━━━━━ GIVEN INFORMATION

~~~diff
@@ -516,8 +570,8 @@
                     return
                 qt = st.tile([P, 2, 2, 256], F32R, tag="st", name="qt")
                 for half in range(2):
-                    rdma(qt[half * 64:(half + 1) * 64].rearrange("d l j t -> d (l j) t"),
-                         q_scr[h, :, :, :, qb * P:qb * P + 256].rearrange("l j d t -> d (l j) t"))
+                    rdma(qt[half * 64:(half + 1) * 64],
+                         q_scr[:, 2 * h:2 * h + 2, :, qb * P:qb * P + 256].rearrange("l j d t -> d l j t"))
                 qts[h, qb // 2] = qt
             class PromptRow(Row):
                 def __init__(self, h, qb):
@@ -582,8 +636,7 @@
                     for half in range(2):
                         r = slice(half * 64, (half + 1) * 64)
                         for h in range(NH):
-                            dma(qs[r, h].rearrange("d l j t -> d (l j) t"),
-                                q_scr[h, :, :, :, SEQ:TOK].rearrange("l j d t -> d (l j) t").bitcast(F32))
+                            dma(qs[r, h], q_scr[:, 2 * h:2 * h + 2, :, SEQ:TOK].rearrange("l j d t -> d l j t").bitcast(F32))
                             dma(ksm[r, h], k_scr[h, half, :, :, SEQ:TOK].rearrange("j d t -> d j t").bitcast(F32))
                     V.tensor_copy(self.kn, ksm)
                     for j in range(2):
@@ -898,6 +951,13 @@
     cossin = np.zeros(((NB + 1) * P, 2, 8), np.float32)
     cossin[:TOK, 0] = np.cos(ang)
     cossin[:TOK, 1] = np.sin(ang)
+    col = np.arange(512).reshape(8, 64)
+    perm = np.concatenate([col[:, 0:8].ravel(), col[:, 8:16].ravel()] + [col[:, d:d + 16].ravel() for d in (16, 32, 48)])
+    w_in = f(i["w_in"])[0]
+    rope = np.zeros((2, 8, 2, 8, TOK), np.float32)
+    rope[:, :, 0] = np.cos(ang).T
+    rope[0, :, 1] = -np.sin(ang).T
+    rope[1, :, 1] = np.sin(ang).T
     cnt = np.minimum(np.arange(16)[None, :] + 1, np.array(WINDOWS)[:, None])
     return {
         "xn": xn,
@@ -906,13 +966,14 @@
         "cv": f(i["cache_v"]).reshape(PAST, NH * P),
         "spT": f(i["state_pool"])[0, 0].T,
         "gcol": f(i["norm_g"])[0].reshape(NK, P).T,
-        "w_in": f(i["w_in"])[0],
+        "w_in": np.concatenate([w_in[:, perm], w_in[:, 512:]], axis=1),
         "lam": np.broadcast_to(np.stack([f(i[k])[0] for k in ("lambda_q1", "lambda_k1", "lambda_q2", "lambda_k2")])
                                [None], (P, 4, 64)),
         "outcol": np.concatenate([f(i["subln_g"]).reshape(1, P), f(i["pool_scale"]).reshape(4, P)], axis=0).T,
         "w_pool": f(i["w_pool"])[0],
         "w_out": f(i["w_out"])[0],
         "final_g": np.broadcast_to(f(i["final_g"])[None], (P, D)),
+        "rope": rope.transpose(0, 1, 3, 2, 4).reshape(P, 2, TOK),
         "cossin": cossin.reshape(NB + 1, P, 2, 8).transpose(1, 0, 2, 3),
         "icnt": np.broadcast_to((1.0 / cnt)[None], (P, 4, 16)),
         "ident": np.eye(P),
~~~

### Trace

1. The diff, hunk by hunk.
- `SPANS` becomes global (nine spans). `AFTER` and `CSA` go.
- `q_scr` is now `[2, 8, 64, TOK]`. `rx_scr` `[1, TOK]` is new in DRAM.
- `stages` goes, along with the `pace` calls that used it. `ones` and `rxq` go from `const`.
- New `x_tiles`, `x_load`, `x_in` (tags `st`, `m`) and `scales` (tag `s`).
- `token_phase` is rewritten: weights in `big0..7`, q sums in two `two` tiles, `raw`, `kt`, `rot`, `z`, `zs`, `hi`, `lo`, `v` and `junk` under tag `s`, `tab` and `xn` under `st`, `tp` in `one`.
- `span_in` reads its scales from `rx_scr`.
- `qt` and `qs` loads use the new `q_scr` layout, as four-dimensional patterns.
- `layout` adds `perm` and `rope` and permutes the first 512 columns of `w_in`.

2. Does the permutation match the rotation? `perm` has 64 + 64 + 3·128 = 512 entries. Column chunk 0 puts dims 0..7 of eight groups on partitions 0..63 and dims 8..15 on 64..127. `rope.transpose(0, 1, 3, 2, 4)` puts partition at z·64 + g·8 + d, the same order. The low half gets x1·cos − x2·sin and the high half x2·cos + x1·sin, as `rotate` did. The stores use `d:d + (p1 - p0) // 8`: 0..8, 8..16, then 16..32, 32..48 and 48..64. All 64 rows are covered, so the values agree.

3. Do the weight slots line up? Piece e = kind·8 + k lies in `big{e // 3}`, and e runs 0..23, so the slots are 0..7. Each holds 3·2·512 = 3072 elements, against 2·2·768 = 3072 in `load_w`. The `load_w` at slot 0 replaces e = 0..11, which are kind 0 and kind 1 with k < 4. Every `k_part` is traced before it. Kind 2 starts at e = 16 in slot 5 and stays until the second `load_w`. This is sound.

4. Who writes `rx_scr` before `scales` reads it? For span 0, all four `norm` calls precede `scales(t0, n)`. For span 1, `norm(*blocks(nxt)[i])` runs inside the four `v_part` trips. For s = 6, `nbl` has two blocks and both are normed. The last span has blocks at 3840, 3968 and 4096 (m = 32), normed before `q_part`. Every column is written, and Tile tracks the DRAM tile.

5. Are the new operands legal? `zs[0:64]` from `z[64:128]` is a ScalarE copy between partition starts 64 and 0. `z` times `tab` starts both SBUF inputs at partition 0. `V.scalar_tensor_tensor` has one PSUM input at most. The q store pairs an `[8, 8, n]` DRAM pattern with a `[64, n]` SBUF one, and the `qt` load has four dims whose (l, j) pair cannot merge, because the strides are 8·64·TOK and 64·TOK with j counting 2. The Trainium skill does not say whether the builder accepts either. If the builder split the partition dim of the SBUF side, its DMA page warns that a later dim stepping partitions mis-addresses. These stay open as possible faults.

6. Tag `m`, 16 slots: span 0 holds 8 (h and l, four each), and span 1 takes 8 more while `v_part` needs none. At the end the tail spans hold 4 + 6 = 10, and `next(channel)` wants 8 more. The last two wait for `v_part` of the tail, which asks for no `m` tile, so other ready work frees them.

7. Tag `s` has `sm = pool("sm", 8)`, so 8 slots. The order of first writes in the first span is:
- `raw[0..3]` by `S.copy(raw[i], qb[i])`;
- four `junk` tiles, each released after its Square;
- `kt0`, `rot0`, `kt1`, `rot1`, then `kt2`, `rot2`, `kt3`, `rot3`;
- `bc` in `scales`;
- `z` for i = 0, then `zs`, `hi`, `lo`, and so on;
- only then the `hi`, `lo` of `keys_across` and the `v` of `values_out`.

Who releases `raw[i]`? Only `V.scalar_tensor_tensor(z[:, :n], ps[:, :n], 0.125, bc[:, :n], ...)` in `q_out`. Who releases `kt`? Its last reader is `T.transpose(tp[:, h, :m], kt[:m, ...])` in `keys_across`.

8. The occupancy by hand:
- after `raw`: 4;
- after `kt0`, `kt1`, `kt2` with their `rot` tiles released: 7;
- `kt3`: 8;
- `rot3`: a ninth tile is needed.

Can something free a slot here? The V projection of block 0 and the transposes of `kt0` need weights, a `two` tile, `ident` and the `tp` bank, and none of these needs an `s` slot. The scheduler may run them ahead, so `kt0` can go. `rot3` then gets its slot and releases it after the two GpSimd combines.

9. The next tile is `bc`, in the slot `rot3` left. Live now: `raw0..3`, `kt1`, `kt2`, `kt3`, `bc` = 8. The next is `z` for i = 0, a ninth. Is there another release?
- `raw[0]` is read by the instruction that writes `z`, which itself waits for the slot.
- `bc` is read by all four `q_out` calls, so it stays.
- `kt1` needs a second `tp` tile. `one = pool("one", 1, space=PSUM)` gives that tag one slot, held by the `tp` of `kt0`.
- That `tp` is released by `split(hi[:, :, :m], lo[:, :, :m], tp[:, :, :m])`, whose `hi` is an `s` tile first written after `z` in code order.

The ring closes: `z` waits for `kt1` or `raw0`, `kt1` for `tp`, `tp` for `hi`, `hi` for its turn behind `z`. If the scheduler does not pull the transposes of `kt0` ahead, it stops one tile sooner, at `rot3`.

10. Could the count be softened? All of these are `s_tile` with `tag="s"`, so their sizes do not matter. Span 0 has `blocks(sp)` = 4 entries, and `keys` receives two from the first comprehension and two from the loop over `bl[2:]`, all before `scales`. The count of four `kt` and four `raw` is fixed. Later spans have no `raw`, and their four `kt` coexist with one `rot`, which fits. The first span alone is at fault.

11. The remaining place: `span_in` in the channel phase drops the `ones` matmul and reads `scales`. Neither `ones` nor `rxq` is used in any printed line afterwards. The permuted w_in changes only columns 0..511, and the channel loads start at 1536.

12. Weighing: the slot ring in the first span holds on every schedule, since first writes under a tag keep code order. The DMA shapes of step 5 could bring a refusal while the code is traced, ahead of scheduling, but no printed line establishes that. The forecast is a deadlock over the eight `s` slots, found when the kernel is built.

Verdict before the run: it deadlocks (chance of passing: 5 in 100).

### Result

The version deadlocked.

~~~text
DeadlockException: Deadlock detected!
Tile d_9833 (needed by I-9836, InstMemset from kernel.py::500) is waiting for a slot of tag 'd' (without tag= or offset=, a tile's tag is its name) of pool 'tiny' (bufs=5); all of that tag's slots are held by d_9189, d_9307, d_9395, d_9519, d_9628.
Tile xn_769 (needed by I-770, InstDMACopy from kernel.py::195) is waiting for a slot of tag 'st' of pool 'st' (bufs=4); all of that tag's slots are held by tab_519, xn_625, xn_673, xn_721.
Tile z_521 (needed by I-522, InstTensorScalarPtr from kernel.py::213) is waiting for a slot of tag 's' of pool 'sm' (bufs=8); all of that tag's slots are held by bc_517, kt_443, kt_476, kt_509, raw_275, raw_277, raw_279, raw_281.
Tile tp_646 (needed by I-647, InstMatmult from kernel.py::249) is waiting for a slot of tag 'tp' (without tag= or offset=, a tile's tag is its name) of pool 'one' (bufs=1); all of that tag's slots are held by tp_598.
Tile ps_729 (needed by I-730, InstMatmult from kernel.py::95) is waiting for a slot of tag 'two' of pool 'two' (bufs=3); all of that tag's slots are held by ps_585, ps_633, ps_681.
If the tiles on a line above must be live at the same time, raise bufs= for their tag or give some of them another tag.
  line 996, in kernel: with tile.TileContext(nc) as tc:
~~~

━━━━━━━━━━

> PROBLEM TO WORK ON: Pull every line containing "ninth" from the data.

> EXERCISE OUTPUT:
- `rot3`: a ninth tile is needed.
9. The next tile is `bc`, in the slot `rot3` left. Live now: `raw0..3`, `kt1`, `kt2`, `kt3`, `bc` = 8. The next is `z` for i = 0, a ninth. Is there another release?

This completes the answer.